ABOUT THIS EXERCISE - Quote exactly the lines from the start of the entries to the one with "([P, NT]) goes", both ends included.

THE INPUT -
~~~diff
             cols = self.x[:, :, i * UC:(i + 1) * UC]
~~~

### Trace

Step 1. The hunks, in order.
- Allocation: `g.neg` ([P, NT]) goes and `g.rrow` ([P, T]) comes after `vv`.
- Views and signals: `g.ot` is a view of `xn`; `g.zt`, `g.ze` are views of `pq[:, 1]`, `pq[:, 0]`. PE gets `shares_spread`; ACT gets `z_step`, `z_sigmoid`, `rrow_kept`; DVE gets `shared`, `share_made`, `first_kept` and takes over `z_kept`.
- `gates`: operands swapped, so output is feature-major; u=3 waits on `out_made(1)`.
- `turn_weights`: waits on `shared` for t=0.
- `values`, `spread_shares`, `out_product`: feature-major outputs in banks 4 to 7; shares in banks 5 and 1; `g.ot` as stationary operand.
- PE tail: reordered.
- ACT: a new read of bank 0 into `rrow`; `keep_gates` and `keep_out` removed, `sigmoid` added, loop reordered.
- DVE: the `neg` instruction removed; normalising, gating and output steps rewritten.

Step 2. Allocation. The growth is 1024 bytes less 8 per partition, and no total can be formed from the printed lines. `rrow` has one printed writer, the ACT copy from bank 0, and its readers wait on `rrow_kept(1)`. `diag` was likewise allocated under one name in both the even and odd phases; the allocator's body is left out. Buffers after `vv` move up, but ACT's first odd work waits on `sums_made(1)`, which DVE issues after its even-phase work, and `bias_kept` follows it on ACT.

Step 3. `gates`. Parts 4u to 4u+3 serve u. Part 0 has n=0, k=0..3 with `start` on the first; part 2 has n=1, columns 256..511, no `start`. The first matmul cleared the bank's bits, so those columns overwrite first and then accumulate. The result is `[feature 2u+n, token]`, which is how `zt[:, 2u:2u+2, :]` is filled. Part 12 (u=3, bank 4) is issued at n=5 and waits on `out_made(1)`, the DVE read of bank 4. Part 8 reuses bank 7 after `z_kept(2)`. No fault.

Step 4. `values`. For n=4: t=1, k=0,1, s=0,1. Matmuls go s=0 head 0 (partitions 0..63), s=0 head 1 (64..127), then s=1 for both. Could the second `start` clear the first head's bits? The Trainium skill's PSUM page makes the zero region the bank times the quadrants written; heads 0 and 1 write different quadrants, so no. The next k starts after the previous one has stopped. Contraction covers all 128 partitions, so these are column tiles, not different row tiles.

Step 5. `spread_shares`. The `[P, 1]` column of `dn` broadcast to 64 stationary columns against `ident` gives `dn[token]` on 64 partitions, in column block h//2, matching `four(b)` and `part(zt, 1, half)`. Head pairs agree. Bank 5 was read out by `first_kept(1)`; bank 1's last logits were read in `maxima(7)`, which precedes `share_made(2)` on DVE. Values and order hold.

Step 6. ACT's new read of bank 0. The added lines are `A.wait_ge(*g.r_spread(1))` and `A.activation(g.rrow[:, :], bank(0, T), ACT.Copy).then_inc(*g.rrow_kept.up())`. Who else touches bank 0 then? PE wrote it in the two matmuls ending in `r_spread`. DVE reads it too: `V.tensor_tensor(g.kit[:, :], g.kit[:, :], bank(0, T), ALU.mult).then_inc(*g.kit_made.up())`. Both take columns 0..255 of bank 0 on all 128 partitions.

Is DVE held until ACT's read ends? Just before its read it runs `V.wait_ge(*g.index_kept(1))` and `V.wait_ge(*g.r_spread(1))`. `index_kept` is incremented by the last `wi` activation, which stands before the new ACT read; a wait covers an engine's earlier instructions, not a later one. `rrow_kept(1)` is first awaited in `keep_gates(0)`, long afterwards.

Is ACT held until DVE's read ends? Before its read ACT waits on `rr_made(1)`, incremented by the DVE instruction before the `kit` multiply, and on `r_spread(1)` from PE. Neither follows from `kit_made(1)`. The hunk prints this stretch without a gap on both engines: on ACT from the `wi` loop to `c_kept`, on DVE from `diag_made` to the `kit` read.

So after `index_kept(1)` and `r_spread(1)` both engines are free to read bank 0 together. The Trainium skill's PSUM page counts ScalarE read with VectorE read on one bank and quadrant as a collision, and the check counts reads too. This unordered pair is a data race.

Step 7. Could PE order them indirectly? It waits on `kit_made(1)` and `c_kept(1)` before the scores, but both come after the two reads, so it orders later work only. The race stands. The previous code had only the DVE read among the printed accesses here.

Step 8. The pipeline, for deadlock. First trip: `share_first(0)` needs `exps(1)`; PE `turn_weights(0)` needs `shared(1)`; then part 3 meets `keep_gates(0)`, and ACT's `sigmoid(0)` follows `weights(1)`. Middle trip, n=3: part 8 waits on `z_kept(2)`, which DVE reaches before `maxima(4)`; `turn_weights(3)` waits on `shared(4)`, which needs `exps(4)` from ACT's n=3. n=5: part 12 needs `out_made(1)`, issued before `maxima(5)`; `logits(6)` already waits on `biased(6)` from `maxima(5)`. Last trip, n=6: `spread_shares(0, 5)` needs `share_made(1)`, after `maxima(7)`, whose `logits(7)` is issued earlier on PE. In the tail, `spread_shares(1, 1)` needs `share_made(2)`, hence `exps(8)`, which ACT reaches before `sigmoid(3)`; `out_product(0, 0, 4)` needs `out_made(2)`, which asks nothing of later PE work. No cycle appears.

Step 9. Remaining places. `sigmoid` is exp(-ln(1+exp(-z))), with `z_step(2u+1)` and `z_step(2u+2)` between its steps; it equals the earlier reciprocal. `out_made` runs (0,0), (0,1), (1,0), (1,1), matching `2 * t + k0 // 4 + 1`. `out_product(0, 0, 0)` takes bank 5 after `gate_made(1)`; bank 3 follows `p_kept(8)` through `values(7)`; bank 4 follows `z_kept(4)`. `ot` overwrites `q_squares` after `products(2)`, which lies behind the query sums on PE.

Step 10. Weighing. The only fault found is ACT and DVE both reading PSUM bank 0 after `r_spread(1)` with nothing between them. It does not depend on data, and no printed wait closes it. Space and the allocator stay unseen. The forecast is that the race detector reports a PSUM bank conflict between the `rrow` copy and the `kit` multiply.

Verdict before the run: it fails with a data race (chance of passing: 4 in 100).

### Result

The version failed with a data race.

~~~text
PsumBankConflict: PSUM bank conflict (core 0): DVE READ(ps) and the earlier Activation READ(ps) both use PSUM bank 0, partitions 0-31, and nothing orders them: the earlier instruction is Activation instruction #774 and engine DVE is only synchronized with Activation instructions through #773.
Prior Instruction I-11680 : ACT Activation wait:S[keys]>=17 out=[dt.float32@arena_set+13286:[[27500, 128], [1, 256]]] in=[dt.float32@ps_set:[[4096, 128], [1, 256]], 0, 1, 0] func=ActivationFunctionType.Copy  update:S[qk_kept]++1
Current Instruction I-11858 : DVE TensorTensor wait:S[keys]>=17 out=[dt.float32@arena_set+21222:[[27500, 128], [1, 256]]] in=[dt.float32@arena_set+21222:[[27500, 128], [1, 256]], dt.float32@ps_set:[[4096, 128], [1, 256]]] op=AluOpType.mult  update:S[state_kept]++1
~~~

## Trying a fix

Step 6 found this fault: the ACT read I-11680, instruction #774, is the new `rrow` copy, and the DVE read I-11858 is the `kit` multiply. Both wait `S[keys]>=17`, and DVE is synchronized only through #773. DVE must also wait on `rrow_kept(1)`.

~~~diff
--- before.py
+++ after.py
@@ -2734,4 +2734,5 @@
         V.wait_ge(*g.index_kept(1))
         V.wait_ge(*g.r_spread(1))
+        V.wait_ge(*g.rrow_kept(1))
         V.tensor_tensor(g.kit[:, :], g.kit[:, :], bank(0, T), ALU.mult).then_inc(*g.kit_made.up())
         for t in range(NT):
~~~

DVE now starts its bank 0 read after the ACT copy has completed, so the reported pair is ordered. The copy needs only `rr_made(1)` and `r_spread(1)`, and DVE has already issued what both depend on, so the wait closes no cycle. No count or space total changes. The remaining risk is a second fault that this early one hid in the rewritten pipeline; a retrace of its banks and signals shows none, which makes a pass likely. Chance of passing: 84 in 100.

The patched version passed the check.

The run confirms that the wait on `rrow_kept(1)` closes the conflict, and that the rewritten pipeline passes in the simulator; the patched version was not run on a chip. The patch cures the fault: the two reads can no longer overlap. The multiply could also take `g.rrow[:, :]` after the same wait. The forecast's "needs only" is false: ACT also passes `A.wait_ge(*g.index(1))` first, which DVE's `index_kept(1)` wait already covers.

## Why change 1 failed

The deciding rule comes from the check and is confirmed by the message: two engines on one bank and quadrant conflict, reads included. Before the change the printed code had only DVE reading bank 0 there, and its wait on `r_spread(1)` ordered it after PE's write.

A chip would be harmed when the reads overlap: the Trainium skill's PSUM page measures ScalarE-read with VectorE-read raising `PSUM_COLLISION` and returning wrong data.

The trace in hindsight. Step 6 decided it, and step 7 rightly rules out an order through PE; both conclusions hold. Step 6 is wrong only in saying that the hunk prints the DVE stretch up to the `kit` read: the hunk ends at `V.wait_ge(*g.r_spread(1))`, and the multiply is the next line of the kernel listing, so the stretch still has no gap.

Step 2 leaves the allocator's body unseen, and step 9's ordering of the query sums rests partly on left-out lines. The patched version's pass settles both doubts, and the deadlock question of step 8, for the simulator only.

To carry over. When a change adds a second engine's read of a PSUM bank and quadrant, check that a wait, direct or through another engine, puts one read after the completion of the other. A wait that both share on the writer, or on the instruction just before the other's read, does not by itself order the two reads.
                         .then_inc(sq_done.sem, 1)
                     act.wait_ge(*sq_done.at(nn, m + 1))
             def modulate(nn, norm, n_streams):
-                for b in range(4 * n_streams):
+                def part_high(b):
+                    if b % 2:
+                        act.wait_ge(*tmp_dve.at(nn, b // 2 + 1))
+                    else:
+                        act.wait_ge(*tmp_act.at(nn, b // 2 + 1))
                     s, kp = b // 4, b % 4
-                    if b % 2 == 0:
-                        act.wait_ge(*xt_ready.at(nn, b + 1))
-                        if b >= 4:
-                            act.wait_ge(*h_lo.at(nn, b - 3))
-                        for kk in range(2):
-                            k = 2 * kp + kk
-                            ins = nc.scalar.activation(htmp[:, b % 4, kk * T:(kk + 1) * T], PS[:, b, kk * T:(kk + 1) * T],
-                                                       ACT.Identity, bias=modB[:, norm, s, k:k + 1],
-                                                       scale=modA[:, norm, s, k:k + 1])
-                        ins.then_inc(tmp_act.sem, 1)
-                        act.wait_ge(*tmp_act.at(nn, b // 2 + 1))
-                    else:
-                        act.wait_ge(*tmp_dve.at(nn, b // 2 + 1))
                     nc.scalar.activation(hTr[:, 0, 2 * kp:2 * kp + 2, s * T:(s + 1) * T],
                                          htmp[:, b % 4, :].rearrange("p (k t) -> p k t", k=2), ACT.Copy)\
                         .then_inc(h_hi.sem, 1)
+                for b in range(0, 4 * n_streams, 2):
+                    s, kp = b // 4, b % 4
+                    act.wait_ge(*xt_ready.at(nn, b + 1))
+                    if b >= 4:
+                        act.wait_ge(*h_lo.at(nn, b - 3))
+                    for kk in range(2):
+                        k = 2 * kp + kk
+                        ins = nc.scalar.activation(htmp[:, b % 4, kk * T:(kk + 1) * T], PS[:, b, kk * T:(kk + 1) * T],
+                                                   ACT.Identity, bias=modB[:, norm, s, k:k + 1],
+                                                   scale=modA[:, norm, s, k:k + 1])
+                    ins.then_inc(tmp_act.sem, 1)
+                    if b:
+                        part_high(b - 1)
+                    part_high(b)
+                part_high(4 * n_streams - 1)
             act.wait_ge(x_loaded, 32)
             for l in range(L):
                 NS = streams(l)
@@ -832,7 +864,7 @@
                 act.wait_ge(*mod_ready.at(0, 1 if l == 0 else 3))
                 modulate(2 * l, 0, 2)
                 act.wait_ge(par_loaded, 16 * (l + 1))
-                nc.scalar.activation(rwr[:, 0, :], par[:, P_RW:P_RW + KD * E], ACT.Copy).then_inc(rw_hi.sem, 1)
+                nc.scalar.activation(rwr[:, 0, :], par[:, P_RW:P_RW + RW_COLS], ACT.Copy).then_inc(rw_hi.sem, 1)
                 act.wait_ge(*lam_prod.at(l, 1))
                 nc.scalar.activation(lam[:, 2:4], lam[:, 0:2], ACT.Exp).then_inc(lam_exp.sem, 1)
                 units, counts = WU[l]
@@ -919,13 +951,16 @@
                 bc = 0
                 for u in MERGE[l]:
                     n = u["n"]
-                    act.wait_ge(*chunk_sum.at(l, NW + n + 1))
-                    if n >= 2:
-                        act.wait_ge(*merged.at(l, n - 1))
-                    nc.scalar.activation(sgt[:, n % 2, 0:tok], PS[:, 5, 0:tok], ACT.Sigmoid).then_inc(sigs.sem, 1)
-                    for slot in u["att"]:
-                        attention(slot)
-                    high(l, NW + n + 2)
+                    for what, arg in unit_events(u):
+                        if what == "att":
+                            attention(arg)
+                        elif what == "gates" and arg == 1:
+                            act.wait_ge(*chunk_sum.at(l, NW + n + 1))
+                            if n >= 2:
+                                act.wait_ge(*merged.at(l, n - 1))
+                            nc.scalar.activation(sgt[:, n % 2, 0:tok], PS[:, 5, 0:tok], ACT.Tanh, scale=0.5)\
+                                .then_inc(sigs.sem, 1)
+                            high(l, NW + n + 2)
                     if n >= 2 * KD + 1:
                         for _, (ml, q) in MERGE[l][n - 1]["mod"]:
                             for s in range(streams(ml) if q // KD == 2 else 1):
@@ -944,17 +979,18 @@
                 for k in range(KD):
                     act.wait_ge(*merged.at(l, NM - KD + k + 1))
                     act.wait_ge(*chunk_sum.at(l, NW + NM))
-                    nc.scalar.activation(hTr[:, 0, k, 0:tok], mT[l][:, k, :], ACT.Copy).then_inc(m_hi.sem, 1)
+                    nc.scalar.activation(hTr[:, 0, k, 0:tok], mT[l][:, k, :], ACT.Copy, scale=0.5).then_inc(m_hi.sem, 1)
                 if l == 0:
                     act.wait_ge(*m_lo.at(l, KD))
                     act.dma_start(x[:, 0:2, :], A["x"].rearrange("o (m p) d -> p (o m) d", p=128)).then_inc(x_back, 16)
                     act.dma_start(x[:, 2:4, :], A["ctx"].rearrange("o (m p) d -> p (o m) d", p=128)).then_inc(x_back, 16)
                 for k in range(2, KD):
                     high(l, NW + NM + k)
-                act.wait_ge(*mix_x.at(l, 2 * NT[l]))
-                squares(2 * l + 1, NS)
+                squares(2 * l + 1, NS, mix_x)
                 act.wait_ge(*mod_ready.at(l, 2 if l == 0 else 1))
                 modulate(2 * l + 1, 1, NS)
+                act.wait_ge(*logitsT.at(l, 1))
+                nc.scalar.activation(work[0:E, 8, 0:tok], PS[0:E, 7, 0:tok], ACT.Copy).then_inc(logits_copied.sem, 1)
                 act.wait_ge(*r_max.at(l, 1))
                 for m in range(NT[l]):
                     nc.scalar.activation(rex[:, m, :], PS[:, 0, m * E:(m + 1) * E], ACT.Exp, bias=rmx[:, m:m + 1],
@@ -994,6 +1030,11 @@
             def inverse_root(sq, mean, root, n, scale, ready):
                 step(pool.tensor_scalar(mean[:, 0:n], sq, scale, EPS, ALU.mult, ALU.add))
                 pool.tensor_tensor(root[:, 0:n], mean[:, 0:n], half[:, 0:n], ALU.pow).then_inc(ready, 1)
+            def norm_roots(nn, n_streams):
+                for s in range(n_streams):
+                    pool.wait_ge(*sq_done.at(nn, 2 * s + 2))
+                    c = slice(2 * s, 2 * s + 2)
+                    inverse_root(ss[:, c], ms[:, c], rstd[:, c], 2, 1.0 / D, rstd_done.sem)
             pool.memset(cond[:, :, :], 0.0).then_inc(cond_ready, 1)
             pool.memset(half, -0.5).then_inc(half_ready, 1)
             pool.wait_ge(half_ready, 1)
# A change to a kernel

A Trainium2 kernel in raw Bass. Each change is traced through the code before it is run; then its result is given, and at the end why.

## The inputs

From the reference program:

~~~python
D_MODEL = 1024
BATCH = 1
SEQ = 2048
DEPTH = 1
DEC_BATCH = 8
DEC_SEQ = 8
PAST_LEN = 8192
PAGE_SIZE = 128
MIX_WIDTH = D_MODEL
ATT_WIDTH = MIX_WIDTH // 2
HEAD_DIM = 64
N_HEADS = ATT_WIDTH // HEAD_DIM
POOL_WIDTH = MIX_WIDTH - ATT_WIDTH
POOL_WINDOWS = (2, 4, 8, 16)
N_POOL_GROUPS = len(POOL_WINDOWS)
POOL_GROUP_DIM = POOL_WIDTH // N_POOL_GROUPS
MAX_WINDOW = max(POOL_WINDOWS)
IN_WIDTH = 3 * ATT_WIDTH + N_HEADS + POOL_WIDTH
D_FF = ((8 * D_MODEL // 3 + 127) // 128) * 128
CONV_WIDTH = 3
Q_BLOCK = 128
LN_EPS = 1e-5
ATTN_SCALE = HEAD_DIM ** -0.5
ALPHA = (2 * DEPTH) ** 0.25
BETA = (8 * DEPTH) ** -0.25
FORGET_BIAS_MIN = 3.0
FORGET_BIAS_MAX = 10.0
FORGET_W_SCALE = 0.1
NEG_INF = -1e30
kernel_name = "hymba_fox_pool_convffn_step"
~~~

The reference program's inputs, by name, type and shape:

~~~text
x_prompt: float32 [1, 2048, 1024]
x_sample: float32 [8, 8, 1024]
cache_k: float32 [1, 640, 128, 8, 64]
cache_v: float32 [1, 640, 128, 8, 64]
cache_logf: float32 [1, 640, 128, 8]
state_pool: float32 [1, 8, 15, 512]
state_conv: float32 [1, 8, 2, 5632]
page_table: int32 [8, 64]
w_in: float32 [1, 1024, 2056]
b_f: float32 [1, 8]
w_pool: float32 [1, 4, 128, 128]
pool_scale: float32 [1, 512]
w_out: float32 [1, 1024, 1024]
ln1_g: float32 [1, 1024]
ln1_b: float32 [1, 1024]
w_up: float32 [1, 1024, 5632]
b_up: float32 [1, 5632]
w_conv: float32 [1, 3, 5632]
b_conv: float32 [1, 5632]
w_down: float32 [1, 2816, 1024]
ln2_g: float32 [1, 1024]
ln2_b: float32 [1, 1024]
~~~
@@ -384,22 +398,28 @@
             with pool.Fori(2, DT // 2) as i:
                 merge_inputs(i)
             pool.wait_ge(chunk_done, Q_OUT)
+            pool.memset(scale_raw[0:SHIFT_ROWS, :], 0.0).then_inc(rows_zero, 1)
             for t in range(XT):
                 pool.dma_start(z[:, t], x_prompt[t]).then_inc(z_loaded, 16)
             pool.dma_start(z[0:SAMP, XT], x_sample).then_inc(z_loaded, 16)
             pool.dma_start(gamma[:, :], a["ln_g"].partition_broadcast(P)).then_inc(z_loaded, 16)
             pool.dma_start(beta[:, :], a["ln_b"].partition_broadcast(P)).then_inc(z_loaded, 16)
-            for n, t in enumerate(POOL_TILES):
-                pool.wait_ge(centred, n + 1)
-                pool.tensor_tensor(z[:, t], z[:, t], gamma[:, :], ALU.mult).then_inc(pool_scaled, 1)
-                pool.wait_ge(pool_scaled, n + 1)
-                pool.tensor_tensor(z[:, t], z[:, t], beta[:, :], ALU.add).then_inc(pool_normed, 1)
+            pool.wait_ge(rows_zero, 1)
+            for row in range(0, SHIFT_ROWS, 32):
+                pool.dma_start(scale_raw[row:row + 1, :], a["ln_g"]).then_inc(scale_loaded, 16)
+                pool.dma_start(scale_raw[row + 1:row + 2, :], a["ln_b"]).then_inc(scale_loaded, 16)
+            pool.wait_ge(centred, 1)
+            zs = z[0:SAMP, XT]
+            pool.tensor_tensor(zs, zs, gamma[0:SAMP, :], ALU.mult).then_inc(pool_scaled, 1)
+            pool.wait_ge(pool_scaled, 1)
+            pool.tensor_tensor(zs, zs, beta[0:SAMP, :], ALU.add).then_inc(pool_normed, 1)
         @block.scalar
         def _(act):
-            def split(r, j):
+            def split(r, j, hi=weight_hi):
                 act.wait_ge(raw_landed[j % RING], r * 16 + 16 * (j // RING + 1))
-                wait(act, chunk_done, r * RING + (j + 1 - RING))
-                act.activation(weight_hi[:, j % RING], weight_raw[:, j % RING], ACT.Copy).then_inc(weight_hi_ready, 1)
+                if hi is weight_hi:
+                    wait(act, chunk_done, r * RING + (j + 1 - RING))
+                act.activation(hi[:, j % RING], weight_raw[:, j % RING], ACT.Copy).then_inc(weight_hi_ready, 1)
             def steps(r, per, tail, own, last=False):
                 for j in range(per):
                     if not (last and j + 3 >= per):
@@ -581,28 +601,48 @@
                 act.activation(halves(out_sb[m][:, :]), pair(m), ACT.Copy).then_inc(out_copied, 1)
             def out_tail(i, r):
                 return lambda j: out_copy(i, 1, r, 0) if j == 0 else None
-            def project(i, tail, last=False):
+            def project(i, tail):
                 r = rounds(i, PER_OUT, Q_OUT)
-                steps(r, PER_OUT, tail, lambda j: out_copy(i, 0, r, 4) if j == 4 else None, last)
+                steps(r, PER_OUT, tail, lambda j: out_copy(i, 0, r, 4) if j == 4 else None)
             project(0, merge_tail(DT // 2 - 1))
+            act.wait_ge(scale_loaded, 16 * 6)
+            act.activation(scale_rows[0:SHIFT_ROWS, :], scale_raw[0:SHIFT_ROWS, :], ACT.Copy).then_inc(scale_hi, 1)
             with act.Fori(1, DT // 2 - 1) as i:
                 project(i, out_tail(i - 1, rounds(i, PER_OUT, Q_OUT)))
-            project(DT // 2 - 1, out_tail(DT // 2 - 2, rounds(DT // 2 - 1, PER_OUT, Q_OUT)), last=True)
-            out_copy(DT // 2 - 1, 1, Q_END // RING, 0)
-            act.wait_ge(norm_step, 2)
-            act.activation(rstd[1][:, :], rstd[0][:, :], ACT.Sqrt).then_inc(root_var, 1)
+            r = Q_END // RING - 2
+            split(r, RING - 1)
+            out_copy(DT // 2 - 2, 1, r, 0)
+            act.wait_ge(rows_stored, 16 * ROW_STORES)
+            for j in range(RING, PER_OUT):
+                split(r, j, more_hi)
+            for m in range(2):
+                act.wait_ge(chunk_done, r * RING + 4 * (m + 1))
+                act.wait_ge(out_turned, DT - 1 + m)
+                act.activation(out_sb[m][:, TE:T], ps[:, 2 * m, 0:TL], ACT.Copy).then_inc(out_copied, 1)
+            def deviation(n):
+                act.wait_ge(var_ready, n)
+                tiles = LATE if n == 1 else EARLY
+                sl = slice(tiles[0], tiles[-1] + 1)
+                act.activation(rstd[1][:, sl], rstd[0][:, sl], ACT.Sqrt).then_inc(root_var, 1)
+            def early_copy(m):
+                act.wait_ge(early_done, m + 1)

RESULT OF THE TASK -
~~~diff
             cols = self.x[:, :, i * UC:(i + 1) * UC]
~~~

### Trace

Step 1. The hunks, in order.
- Allocation: `g.neg` ([P, NT]) goes and `g.rrow` ([P, T]) comes after `vv`.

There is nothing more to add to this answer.